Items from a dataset
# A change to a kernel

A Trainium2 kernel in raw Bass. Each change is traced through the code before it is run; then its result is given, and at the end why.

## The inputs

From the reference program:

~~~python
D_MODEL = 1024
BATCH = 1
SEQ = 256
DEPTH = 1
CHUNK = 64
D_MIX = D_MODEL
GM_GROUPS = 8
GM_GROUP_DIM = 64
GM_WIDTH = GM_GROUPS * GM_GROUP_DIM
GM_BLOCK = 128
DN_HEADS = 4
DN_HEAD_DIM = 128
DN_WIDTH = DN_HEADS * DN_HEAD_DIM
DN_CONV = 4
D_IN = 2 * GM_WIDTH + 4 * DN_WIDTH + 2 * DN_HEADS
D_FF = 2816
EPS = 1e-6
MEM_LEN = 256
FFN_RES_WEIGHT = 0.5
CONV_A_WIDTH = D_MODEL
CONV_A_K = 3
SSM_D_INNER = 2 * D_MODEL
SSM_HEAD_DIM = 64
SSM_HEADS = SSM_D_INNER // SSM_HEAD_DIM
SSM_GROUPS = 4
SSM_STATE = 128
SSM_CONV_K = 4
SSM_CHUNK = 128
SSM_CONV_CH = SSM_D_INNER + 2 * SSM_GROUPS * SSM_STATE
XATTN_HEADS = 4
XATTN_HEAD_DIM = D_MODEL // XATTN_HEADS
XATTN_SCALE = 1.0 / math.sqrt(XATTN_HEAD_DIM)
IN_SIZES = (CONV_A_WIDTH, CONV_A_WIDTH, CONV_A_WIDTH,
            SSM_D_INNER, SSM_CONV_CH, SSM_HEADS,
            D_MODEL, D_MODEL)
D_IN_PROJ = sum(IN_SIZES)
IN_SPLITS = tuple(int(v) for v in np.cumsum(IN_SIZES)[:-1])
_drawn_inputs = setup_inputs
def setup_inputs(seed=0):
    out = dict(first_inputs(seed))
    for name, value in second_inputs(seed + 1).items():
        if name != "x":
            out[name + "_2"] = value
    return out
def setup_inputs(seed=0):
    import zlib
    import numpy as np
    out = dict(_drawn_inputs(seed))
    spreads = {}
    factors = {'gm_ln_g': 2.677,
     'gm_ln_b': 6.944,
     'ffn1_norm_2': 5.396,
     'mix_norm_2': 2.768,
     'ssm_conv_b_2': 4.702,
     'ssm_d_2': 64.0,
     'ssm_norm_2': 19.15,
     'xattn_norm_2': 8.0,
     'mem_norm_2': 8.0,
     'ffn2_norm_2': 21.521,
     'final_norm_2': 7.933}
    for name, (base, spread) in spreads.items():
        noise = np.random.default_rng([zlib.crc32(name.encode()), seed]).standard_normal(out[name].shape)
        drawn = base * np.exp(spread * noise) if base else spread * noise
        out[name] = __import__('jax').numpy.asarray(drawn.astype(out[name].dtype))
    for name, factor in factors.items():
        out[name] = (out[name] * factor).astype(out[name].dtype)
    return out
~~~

§ **Problem statement**
Among the lines above, find the ones containing "noise" and copy them.

§ **Result of the exercise**
        noise = np.random.default_rng([zlib.crc32(name.encode()), seed]).standard_normal(out[name].shape)
        drawn = base * np.exp(spread * noise) if base else spread * noise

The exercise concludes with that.